Required work: Find the line holding "moves to bank" in the entries below. Give it again exactly, along with every line after it up to and including the line holding "awaited at 160.".

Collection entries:
+===+

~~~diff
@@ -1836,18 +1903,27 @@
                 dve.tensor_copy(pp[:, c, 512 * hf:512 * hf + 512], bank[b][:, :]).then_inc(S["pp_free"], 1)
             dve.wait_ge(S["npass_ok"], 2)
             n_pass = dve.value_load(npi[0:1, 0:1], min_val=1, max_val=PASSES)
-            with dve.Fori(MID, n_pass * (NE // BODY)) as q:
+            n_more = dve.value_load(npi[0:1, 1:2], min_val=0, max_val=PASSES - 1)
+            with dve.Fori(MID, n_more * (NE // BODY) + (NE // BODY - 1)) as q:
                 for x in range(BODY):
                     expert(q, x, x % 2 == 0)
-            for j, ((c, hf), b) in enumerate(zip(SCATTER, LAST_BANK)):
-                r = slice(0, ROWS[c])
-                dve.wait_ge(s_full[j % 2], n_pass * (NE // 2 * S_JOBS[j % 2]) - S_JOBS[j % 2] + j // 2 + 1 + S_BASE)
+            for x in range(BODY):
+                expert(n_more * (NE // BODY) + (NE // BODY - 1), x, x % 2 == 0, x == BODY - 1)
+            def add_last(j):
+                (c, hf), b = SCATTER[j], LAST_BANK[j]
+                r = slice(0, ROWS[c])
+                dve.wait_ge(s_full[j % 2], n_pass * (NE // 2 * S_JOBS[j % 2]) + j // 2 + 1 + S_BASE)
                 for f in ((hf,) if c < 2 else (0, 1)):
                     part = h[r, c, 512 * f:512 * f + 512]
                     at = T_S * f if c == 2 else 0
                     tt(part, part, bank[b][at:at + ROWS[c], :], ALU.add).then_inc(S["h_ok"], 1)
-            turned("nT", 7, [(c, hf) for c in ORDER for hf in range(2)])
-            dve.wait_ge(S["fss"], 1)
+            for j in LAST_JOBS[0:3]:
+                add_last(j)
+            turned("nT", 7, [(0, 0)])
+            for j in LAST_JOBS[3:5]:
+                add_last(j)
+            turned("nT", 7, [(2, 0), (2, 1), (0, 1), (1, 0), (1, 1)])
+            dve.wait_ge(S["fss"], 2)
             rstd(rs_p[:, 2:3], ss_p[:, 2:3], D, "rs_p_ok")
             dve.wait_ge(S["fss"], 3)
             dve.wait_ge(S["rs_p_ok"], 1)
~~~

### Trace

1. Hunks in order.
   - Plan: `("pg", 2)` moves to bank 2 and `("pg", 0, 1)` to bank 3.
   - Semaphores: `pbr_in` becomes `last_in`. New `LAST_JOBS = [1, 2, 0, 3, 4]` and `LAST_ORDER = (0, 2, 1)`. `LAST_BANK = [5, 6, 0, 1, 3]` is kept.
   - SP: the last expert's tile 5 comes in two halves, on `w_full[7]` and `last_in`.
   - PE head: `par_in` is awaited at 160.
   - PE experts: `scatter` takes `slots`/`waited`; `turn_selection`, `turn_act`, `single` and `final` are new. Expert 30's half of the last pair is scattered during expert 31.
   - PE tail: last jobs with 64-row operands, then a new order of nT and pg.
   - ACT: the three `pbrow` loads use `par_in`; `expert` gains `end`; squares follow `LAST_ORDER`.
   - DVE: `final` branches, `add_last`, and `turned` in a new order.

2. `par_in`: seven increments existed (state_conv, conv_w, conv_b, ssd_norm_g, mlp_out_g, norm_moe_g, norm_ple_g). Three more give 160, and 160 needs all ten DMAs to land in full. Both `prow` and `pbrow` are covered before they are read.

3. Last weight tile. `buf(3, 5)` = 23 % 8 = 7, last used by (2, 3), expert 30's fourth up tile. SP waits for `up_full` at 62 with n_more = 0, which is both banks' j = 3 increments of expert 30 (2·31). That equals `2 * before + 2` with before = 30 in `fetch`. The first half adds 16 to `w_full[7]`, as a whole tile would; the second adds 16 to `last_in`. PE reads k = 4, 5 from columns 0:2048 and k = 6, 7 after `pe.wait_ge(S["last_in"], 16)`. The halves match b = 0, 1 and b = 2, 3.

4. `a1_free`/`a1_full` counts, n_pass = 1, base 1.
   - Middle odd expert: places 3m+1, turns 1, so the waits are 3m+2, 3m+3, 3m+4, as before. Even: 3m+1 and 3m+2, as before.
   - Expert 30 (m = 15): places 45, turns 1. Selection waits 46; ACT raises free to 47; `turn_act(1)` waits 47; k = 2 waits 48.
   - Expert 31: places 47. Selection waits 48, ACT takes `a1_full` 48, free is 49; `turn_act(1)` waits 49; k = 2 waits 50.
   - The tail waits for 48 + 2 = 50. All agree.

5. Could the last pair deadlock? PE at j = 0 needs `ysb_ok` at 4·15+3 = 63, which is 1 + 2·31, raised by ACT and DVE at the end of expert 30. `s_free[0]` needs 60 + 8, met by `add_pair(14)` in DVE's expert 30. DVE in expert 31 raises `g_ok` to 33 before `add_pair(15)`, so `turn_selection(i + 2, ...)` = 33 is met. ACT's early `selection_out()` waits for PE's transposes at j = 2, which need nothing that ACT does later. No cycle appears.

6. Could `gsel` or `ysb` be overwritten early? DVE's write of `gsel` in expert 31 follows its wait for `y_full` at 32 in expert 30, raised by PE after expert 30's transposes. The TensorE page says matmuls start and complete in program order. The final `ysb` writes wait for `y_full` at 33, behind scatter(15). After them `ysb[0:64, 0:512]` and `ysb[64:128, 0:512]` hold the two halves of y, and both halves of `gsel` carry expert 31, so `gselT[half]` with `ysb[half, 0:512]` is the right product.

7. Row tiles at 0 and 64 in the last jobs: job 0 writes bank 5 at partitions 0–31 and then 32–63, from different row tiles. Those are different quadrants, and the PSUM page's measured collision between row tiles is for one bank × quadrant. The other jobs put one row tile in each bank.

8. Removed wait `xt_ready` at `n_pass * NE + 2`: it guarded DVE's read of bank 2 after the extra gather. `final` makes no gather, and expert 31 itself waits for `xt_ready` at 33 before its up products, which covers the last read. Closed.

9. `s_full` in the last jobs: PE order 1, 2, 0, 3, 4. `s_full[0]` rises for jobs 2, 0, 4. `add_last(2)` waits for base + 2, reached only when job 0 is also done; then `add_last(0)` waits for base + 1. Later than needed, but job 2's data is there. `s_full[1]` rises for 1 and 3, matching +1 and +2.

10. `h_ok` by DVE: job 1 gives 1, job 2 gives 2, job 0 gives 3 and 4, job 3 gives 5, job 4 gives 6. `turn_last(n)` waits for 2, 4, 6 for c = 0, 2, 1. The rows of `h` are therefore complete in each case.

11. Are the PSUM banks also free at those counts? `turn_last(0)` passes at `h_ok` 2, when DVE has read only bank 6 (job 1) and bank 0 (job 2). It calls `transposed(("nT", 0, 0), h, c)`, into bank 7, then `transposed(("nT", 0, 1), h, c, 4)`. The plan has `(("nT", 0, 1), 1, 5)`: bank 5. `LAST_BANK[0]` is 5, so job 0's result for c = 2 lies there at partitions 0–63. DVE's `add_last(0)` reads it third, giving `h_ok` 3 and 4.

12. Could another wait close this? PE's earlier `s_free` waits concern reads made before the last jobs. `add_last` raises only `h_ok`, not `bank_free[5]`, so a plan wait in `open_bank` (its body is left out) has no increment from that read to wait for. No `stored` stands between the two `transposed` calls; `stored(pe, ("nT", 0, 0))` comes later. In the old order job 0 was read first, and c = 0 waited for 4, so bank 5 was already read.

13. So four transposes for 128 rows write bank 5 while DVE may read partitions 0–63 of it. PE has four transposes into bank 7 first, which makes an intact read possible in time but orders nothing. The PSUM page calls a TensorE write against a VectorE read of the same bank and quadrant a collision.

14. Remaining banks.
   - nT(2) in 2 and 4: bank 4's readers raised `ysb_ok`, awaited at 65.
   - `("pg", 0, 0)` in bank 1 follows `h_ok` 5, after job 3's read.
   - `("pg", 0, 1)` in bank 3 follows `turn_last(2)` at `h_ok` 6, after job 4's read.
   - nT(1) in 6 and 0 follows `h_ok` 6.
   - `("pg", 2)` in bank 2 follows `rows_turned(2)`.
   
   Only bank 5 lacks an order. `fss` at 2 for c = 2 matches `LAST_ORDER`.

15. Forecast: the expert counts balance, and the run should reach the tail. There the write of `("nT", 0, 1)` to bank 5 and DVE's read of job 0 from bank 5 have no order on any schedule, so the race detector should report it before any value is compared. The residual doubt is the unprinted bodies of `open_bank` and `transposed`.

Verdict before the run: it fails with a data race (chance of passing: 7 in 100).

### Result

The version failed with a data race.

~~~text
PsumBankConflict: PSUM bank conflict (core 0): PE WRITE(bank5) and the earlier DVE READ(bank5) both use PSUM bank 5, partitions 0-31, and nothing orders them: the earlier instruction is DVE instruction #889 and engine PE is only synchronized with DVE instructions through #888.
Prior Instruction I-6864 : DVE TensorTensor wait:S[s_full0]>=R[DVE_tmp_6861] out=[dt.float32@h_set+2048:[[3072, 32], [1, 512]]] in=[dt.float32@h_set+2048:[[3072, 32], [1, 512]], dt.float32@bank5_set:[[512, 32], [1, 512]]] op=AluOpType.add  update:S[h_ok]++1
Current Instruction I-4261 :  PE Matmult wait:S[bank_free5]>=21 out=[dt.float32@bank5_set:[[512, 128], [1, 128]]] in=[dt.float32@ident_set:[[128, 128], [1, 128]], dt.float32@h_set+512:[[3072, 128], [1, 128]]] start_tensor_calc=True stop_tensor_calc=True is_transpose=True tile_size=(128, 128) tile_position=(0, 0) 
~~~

+===+

Your response:
   - Plan: `("pg", 2)` moves to bank 2 and `("pg", 0, 1)` to bank 3.
   - Semaphores: `pbr_in` becomes `last_in`. New `LAST_JOBS = [1, 2, 0, 3, 4]` and `LAST_ORDER = (0, 2, 1)`. `LAST_BANK = [5, 6, 0, 1, 3]` is kept.
   - SP: the last expert's tile 5 comes in two halves, on `w_full[7]` and `last_in`.
   - PE head: `par_in` is awaited at 160.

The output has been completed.